Would you please return every line from the listing that contains the word "forms"?

=======

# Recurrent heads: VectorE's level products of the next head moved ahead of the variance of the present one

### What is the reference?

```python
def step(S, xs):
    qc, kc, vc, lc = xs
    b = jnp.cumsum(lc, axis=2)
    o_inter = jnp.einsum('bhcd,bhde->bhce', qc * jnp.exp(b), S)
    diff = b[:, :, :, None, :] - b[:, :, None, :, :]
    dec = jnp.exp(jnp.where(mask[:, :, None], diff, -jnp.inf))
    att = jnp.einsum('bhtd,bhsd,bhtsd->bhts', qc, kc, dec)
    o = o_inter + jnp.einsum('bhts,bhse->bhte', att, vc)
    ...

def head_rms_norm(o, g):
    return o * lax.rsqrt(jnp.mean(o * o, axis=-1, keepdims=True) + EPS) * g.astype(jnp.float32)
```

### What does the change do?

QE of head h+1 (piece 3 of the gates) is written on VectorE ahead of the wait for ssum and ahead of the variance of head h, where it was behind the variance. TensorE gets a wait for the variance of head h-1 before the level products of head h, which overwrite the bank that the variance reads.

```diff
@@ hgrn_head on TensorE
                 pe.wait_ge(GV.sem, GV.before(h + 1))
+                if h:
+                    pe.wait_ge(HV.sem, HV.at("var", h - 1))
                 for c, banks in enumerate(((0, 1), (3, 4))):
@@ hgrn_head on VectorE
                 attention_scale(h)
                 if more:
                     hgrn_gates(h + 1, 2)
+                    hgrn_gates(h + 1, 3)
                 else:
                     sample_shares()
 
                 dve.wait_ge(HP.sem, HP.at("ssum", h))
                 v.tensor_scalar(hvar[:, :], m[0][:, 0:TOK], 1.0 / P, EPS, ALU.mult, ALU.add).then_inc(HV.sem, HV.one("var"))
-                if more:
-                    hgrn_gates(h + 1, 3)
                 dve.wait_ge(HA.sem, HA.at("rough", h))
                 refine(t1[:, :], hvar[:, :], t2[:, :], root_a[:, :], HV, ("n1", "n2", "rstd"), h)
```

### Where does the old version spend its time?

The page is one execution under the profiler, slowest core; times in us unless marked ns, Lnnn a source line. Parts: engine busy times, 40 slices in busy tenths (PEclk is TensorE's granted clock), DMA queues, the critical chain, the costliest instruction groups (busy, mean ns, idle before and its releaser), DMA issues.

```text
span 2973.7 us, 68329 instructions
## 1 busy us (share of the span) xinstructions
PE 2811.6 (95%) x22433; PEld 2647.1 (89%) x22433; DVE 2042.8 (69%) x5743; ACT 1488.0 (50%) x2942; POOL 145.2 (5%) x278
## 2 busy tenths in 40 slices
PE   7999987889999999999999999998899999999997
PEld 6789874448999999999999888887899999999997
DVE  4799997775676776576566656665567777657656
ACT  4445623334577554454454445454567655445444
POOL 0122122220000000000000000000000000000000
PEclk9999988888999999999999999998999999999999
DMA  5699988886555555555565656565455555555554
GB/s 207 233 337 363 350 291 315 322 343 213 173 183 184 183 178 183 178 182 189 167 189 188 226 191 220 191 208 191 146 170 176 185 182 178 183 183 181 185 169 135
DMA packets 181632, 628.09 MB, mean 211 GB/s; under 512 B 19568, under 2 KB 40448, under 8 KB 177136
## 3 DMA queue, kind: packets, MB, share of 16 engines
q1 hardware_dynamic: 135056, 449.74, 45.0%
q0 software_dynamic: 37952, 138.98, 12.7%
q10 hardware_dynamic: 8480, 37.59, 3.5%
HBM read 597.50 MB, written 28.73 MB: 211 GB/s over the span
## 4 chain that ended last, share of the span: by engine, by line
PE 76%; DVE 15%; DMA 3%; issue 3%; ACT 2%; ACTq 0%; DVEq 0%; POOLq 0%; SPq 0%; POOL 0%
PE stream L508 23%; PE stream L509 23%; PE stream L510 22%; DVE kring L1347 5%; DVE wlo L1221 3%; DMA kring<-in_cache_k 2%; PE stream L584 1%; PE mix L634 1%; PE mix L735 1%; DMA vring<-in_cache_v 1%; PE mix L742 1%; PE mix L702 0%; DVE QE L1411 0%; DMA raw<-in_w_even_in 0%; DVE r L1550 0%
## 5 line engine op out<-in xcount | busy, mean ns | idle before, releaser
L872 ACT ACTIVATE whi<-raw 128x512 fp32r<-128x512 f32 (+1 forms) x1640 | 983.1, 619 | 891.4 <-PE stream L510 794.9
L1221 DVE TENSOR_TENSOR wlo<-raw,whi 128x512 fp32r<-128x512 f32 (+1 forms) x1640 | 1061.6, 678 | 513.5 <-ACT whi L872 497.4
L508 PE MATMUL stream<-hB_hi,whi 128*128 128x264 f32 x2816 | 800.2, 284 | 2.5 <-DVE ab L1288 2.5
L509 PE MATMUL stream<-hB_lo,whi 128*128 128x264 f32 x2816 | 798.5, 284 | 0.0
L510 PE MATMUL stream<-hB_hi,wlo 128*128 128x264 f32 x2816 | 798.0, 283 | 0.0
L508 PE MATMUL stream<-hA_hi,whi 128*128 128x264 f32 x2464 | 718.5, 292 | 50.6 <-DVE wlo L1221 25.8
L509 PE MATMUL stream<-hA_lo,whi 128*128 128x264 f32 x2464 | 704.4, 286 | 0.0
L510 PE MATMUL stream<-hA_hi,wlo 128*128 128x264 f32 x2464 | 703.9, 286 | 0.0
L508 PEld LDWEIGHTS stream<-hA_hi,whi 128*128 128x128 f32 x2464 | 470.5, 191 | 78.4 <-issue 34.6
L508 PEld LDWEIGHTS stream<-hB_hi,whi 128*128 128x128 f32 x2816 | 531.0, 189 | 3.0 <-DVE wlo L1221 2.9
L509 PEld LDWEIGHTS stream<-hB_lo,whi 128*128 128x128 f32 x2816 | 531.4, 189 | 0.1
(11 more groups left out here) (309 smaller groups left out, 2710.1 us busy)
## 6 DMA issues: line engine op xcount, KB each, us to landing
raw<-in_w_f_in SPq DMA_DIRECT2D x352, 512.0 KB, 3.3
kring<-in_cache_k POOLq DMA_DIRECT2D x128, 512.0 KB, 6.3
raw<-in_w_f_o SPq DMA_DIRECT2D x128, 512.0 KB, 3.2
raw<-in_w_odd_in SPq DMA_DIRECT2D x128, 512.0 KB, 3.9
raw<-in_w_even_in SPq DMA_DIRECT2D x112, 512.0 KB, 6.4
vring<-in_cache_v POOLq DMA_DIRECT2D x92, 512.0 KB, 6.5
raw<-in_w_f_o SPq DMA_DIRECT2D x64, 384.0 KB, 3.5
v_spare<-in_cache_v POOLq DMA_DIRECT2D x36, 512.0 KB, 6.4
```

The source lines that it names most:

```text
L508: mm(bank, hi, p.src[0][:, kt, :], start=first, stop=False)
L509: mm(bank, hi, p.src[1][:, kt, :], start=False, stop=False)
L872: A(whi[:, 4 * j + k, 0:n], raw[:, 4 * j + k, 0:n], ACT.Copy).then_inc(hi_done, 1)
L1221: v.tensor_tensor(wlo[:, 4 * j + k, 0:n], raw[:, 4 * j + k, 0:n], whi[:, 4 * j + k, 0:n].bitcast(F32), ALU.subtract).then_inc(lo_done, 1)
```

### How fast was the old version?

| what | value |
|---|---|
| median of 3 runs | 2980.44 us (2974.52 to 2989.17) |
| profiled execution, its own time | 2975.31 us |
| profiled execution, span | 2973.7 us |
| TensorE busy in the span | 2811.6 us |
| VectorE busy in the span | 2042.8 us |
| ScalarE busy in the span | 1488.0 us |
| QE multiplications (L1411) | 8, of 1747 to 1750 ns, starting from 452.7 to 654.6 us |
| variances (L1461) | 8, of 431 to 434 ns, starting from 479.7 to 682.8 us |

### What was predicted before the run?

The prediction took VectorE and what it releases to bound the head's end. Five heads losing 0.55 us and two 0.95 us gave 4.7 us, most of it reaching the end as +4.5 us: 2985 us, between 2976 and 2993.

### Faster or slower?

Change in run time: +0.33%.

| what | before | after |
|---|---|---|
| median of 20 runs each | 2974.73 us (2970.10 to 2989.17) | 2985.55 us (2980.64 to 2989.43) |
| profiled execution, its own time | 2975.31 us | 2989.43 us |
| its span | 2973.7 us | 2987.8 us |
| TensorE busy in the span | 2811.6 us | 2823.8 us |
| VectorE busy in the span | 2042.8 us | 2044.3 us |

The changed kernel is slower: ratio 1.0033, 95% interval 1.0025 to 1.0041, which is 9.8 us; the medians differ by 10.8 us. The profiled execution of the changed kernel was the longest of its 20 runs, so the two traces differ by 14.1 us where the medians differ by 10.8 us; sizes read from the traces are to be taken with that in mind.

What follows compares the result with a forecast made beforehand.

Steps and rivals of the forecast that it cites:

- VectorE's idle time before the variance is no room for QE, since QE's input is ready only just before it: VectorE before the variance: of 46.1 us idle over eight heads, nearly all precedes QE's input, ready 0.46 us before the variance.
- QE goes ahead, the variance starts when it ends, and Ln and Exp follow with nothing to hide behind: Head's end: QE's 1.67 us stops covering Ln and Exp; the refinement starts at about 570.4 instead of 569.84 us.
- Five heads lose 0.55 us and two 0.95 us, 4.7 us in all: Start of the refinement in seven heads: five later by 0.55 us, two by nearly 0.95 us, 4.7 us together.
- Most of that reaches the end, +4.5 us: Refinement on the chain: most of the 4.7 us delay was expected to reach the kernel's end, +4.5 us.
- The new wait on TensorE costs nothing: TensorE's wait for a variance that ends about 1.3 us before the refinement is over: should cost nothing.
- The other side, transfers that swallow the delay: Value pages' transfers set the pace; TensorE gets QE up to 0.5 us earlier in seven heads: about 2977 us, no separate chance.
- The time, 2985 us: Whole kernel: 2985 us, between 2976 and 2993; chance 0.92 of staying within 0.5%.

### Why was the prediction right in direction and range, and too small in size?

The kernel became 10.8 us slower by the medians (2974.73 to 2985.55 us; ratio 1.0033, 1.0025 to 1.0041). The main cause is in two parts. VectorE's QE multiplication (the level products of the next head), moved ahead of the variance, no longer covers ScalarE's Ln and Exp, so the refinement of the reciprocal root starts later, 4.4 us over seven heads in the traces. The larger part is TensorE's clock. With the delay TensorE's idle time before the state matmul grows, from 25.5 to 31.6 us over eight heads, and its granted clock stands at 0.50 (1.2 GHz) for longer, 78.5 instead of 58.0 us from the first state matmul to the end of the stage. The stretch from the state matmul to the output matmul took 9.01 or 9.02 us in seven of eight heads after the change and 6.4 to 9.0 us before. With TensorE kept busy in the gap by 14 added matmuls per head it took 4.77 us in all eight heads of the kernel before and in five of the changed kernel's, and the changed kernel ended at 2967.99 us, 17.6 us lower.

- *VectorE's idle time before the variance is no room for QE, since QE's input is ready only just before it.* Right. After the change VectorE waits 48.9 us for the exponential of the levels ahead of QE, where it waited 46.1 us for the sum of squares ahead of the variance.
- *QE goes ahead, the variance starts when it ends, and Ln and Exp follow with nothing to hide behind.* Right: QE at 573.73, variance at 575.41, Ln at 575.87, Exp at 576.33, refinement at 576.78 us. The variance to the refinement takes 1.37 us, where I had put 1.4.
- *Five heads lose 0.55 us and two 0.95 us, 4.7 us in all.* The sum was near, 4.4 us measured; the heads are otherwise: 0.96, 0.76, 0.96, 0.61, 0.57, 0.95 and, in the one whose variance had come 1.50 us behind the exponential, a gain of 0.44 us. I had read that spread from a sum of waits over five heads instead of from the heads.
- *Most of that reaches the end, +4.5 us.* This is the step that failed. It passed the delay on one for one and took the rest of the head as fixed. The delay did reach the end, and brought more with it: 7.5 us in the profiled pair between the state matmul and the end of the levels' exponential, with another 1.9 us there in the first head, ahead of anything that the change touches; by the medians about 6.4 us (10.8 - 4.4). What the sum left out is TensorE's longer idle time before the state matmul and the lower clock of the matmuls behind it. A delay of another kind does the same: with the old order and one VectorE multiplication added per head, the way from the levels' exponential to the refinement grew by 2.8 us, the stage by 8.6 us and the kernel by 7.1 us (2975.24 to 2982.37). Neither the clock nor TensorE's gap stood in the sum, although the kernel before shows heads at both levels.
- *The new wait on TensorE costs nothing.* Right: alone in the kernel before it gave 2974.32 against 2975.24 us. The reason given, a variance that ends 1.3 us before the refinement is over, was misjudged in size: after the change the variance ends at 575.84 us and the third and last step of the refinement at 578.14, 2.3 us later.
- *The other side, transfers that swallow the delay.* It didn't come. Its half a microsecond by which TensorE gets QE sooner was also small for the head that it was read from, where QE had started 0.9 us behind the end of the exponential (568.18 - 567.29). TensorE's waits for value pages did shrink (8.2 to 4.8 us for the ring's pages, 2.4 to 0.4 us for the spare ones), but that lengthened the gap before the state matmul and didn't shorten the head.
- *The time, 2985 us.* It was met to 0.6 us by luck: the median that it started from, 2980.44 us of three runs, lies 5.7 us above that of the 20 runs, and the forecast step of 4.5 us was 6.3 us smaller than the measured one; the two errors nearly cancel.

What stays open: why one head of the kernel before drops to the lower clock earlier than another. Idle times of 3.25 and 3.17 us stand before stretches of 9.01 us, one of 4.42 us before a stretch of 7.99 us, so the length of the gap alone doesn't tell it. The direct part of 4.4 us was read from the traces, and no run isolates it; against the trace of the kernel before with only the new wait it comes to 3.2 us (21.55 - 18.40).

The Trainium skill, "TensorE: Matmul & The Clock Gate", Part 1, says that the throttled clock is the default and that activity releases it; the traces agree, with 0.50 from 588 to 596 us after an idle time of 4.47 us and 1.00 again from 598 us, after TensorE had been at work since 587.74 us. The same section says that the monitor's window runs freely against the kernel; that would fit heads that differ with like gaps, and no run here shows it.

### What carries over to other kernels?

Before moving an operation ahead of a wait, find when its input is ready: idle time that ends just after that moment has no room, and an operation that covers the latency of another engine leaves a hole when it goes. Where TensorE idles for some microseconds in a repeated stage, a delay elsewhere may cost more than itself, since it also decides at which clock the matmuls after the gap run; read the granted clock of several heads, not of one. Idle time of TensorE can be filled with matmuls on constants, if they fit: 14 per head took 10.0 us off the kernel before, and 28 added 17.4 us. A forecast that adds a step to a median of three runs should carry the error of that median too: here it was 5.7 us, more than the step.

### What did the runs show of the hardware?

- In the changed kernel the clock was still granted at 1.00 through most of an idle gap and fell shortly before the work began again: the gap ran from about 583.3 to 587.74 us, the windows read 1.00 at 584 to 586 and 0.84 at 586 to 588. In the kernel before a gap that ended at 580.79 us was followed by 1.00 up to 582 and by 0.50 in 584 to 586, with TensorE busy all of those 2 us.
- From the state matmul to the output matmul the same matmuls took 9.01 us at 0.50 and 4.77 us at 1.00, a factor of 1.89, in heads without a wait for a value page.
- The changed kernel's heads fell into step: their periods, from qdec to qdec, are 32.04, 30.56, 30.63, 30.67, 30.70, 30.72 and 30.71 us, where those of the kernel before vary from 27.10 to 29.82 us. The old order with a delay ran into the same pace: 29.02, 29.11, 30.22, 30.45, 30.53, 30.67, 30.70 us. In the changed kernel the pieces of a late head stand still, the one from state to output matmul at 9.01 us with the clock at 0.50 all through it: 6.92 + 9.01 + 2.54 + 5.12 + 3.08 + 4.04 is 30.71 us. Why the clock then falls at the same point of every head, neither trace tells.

=======

### Output of the exercise
L872 ACT ACTIVATE whi<-raw 128x512 fp32r<-128x512 f32 (+1 forms) x1640 | 983.1, 619 | 891.4 <-PE stream L510 794.9
L1221 DVE TENSOR_TENSOR wlo<-raw,whi 128x512 fp32r<-128x512 f32 (+1 forms) x1640 | 1061.6, 678 | 513.5 <-ACT whi L872 497.4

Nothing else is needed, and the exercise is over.